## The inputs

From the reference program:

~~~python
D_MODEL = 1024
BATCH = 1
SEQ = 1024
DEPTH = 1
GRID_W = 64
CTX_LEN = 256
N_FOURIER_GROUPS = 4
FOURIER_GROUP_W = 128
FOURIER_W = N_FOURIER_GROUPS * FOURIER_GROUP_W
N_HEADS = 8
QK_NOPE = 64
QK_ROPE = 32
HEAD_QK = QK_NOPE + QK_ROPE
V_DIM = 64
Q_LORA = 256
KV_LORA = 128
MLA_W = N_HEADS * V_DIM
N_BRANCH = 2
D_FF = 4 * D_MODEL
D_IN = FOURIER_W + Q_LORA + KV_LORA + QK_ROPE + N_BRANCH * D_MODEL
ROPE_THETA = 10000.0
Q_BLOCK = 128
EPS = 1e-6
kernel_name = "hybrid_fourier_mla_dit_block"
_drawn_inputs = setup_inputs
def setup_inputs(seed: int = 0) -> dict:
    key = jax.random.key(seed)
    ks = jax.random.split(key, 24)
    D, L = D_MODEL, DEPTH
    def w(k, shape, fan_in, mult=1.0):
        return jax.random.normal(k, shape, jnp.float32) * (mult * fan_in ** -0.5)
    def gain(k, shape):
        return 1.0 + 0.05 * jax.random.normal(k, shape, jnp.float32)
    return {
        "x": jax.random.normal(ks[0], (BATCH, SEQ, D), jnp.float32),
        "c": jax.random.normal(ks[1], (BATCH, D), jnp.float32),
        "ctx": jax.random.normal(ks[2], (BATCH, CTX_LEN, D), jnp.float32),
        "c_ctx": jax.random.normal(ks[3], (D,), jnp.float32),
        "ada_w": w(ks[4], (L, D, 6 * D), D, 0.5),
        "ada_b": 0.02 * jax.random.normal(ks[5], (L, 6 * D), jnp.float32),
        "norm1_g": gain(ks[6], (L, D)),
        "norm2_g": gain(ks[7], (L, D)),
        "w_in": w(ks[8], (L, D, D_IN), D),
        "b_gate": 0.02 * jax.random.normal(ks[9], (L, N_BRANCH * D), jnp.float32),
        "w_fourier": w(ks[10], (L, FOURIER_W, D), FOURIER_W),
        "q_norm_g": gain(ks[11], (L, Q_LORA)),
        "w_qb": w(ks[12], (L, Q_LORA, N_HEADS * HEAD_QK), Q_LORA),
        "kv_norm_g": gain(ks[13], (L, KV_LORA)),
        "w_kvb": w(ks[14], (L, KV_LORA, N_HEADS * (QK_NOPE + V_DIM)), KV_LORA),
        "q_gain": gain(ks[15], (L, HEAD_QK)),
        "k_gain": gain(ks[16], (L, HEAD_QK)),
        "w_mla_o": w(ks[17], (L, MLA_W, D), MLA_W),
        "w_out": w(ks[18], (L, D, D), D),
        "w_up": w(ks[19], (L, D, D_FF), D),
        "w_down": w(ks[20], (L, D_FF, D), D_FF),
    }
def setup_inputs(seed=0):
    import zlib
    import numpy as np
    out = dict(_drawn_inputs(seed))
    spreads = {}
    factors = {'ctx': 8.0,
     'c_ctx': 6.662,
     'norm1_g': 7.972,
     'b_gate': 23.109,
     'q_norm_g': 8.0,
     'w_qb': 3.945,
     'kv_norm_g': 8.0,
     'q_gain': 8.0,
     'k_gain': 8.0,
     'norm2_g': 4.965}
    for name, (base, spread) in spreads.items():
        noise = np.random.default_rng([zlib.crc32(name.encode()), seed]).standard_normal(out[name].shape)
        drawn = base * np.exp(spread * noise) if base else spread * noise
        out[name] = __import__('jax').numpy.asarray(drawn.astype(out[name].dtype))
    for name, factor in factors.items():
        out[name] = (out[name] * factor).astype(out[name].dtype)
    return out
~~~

__________

*Directions for this task:* Copy out each line of the entries where the word "dict" is found.

*Expected output:*
def setup_inputs(seed: int = 0) -> dict:
    out = dict(_drawn_inputs(seed))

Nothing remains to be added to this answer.